(Collected data entries)
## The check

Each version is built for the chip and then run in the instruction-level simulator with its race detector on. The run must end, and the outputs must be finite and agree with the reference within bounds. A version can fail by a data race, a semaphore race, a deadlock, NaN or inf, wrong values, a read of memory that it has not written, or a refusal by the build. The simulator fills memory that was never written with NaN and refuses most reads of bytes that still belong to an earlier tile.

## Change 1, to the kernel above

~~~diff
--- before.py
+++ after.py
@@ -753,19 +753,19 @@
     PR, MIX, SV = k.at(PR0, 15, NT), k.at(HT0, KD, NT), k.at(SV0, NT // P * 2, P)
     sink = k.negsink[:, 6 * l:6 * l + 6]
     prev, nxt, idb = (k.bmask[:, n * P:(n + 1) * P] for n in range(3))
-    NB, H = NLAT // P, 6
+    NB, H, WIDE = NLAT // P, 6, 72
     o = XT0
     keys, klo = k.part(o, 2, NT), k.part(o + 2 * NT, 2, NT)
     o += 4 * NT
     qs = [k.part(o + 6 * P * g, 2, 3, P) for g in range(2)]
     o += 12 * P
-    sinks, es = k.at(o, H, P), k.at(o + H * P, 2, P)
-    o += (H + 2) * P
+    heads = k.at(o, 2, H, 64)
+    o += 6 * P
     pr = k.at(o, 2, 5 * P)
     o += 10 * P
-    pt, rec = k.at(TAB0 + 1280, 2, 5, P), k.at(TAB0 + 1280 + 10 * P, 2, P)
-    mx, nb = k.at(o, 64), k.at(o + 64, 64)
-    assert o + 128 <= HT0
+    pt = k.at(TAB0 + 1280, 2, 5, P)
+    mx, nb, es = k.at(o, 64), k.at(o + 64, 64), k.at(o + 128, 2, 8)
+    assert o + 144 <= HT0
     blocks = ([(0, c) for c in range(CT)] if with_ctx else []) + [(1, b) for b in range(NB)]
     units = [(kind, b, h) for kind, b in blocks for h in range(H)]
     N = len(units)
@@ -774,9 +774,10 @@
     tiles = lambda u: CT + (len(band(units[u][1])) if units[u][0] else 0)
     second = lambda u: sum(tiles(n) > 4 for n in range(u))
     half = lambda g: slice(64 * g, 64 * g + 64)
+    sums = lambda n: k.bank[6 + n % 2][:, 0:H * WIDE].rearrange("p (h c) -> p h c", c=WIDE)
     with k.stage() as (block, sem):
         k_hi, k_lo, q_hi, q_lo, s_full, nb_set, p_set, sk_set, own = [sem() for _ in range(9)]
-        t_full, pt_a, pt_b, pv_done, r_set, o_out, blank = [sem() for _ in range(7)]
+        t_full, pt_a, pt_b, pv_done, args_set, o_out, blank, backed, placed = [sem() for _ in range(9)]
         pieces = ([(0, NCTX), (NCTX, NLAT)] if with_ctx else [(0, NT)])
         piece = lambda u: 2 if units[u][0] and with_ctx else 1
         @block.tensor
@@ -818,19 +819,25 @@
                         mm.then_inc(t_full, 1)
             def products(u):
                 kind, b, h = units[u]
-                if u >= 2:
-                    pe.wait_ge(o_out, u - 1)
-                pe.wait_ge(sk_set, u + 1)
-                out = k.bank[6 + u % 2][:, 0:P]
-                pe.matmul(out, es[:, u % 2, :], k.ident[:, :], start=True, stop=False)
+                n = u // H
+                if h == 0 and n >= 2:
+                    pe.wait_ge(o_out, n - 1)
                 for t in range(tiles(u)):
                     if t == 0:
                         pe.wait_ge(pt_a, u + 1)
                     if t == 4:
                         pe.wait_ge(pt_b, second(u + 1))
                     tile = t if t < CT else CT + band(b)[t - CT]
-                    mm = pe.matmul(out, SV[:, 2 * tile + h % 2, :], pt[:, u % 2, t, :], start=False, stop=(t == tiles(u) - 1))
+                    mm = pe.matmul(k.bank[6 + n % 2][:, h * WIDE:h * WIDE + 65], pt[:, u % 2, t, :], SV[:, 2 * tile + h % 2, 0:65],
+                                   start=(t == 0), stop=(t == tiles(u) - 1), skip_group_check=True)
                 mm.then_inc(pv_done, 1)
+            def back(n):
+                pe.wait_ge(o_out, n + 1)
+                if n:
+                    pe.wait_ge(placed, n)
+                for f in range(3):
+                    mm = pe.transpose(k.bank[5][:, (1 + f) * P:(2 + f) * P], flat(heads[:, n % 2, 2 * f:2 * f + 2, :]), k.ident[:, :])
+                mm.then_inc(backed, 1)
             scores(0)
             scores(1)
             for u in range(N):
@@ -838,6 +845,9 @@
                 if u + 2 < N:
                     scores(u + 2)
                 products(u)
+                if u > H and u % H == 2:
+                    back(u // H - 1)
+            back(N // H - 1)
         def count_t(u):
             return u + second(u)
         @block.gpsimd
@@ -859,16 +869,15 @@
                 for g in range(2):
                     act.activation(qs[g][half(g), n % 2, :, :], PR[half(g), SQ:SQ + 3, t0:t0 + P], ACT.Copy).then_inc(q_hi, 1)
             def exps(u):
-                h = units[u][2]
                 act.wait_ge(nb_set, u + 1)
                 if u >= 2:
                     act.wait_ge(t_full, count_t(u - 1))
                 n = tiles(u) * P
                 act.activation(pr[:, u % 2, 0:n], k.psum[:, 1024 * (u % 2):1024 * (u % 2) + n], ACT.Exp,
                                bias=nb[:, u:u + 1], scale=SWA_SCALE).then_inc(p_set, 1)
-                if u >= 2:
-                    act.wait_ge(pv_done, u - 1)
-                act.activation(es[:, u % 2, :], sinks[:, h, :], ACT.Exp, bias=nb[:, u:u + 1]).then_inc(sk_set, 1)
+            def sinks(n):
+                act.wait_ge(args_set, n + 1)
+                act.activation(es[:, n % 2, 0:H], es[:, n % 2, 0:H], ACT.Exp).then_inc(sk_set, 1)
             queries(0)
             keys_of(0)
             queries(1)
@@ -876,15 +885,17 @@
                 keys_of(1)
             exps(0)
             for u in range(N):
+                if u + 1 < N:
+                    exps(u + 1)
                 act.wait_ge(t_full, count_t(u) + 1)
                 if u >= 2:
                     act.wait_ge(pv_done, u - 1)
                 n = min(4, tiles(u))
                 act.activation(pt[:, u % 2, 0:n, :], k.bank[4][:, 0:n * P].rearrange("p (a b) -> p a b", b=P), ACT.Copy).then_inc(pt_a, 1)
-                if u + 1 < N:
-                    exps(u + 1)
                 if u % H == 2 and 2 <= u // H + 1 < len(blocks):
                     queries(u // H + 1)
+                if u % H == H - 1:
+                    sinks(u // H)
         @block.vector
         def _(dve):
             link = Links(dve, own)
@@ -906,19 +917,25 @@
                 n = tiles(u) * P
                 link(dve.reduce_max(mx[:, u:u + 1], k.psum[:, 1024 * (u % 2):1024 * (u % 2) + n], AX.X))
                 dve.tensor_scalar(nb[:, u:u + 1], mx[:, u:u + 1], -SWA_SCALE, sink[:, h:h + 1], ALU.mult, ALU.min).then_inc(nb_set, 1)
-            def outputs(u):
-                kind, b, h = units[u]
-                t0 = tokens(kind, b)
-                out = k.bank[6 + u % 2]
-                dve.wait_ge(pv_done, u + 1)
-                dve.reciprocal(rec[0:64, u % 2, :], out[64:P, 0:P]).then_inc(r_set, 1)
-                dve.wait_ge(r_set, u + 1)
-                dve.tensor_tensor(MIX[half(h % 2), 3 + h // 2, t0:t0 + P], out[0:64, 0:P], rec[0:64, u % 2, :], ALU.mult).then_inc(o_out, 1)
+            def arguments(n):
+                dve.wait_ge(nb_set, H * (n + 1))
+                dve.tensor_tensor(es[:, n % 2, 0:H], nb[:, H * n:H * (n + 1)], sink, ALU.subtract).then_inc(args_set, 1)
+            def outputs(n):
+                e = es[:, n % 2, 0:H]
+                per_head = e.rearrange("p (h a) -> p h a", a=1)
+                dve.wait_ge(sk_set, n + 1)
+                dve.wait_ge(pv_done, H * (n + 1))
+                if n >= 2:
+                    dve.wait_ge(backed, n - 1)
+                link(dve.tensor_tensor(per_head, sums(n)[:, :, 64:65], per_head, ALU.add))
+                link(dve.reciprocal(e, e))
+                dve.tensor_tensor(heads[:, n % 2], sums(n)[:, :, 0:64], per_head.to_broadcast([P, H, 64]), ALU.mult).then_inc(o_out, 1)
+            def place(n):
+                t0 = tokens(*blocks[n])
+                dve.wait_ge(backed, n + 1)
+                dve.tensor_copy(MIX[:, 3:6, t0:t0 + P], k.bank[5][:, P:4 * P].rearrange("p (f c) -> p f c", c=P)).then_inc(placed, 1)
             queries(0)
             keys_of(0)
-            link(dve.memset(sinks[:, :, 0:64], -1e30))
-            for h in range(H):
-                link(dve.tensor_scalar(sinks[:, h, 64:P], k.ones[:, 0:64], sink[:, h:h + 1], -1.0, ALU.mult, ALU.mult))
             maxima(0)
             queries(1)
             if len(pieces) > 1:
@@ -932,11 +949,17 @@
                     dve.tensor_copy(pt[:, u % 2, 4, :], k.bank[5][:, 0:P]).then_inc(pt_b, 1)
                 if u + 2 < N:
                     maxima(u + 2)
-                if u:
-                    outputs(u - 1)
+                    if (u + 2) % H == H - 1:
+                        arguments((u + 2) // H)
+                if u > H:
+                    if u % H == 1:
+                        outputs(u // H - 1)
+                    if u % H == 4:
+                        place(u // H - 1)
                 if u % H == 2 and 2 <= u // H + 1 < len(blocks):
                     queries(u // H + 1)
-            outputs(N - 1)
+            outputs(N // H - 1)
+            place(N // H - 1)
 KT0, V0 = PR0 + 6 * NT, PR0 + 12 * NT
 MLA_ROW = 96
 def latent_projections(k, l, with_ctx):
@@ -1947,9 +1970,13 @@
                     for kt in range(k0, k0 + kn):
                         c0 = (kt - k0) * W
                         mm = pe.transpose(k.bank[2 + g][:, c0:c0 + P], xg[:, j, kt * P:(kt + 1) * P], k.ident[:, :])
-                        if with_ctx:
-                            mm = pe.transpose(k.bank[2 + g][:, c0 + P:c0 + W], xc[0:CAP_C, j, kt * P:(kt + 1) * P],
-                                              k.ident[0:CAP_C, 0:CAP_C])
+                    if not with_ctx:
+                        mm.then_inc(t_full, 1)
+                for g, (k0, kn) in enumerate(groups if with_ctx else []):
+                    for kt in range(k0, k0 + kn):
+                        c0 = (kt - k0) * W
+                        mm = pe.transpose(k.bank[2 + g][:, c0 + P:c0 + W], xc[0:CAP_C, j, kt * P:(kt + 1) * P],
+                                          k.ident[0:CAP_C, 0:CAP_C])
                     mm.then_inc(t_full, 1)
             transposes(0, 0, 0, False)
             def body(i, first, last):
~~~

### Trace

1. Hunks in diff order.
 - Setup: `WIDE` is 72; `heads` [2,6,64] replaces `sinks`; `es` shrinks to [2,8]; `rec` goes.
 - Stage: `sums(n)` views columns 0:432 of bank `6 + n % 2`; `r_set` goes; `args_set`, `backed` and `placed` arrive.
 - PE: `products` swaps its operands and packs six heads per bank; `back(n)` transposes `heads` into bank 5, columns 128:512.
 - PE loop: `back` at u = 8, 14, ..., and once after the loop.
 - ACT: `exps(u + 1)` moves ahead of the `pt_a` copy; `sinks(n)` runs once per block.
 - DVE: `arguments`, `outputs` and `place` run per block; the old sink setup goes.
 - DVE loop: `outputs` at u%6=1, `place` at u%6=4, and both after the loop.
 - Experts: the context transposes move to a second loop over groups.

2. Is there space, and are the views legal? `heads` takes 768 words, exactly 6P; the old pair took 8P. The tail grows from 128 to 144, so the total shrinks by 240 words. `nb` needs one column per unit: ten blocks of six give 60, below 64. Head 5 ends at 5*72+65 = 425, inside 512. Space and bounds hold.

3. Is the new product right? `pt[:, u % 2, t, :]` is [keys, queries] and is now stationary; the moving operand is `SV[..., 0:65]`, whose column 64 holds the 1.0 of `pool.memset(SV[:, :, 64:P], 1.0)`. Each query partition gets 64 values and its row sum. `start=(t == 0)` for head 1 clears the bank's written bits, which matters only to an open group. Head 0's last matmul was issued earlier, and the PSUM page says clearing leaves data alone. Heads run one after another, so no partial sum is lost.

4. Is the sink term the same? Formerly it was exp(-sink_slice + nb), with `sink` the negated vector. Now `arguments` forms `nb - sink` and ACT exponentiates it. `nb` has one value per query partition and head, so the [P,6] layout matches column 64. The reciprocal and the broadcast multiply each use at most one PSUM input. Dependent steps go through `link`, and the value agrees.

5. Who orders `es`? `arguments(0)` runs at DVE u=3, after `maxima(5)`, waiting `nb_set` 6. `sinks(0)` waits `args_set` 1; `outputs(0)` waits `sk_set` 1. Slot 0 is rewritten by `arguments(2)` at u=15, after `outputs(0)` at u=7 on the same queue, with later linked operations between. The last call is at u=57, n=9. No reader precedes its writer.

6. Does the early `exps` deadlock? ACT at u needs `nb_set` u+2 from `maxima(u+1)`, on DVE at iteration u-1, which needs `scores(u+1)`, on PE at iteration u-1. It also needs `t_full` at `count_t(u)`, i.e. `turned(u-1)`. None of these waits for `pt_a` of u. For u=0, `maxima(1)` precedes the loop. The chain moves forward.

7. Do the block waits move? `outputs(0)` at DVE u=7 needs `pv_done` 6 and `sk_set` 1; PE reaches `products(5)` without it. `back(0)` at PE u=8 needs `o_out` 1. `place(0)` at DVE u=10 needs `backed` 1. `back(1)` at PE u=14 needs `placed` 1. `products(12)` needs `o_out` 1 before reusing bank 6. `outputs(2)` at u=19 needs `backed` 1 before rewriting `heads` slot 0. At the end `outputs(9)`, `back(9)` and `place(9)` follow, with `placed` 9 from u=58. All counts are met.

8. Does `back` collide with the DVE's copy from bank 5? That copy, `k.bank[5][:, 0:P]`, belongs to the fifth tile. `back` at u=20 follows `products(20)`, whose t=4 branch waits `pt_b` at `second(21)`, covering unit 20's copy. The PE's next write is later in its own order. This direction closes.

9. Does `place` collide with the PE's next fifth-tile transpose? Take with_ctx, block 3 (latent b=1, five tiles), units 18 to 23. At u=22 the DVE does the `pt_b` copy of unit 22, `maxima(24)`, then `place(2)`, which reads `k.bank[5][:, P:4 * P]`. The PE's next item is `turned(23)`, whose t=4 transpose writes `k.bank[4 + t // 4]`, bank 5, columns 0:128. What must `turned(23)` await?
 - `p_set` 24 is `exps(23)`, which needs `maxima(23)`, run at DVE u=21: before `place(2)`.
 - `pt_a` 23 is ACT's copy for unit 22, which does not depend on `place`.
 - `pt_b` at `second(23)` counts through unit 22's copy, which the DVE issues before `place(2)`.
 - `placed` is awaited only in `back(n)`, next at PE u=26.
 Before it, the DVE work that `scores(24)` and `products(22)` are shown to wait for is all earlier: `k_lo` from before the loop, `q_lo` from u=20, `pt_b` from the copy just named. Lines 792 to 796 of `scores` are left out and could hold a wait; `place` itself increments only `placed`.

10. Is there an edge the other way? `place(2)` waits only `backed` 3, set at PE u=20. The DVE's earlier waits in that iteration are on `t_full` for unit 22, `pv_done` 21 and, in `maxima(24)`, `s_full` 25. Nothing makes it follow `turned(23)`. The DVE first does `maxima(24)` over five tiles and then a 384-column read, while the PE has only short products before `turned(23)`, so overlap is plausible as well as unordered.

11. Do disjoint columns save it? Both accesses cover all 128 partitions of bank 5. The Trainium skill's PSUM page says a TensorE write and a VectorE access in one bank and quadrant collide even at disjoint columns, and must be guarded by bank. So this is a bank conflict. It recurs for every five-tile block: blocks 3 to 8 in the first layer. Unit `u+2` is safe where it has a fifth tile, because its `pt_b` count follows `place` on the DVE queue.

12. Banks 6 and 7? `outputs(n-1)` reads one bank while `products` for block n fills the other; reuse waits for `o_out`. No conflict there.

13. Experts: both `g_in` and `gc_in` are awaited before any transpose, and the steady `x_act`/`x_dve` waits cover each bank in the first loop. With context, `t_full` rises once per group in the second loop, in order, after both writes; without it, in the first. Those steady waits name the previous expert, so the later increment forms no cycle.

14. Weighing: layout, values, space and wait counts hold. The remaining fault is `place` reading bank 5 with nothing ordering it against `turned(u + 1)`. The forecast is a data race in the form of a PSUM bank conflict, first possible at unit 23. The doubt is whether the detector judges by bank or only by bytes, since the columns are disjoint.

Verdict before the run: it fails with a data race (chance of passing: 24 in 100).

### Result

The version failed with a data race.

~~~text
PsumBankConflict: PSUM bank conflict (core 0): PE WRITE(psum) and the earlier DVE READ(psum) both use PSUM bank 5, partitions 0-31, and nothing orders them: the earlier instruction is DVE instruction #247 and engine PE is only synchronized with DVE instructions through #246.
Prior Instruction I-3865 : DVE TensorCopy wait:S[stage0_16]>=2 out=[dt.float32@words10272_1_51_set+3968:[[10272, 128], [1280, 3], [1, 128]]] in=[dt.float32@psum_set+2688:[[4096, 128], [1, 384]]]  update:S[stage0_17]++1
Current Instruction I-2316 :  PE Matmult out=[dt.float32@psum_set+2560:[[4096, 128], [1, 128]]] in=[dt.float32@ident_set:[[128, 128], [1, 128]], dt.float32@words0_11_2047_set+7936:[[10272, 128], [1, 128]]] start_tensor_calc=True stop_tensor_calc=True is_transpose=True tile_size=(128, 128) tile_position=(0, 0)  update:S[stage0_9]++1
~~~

---

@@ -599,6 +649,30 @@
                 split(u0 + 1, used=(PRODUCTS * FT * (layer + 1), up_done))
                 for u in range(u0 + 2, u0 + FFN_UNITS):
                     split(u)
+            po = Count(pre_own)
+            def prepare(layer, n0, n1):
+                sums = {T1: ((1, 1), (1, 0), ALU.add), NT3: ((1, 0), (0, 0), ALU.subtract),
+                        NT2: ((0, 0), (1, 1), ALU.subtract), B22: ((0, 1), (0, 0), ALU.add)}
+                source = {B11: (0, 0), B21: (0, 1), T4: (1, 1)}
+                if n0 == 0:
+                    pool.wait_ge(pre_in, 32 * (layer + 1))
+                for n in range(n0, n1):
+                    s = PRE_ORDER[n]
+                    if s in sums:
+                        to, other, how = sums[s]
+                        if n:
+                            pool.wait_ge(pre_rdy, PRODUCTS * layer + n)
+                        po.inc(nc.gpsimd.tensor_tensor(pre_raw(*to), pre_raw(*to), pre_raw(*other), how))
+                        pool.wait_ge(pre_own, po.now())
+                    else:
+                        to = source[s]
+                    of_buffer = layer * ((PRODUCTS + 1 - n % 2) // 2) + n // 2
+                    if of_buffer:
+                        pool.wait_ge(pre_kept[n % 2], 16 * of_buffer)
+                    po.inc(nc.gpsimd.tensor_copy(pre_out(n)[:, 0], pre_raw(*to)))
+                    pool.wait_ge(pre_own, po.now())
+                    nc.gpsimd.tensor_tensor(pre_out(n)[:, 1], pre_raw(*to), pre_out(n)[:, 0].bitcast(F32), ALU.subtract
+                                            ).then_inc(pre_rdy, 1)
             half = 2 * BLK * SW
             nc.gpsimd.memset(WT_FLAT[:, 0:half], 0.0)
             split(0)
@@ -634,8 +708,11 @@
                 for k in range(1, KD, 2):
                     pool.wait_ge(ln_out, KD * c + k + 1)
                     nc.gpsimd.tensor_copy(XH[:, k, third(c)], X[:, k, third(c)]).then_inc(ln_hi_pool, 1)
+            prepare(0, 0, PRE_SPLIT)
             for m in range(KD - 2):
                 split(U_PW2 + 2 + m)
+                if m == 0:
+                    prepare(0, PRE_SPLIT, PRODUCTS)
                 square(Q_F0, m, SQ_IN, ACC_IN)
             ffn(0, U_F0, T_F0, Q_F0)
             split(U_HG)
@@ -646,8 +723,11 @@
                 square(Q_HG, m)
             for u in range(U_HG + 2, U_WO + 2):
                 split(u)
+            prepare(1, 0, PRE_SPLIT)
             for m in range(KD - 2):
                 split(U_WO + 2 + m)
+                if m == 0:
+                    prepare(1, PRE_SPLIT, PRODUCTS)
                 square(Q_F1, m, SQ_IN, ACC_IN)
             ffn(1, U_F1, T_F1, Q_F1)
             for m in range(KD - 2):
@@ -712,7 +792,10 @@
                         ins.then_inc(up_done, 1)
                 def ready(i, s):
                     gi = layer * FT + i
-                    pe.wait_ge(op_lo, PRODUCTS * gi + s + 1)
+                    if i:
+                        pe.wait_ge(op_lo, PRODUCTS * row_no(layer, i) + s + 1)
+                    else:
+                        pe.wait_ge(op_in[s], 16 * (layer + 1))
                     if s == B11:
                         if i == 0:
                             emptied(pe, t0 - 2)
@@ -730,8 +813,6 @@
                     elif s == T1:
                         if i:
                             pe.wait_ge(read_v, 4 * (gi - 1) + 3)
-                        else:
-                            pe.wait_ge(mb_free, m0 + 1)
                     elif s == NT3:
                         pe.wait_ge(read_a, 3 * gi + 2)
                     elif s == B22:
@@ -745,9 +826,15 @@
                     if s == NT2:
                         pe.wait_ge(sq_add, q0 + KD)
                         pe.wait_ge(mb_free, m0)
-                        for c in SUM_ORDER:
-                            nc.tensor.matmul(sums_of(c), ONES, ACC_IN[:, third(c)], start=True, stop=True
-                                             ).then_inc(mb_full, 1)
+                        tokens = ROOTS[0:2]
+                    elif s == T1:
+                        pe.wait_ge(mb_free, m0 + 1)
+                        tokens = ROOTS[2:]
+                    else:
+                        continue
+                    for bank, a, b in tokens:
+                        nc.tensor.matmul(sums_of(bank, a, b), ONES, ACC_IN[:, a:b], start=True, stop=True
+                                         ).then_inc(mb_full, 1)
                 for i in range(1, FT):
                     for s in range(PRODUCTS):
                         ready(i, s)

### WORK TO BE COMPLETED
Show the lines in the entries above that include the string "band".

### TASK OUTPUT
     tiles = lambda u: CT + (len(band(units[u][1])) if units[u][0] else 0)
                     tile = t if t < CT else CT + band(b)[t - CT]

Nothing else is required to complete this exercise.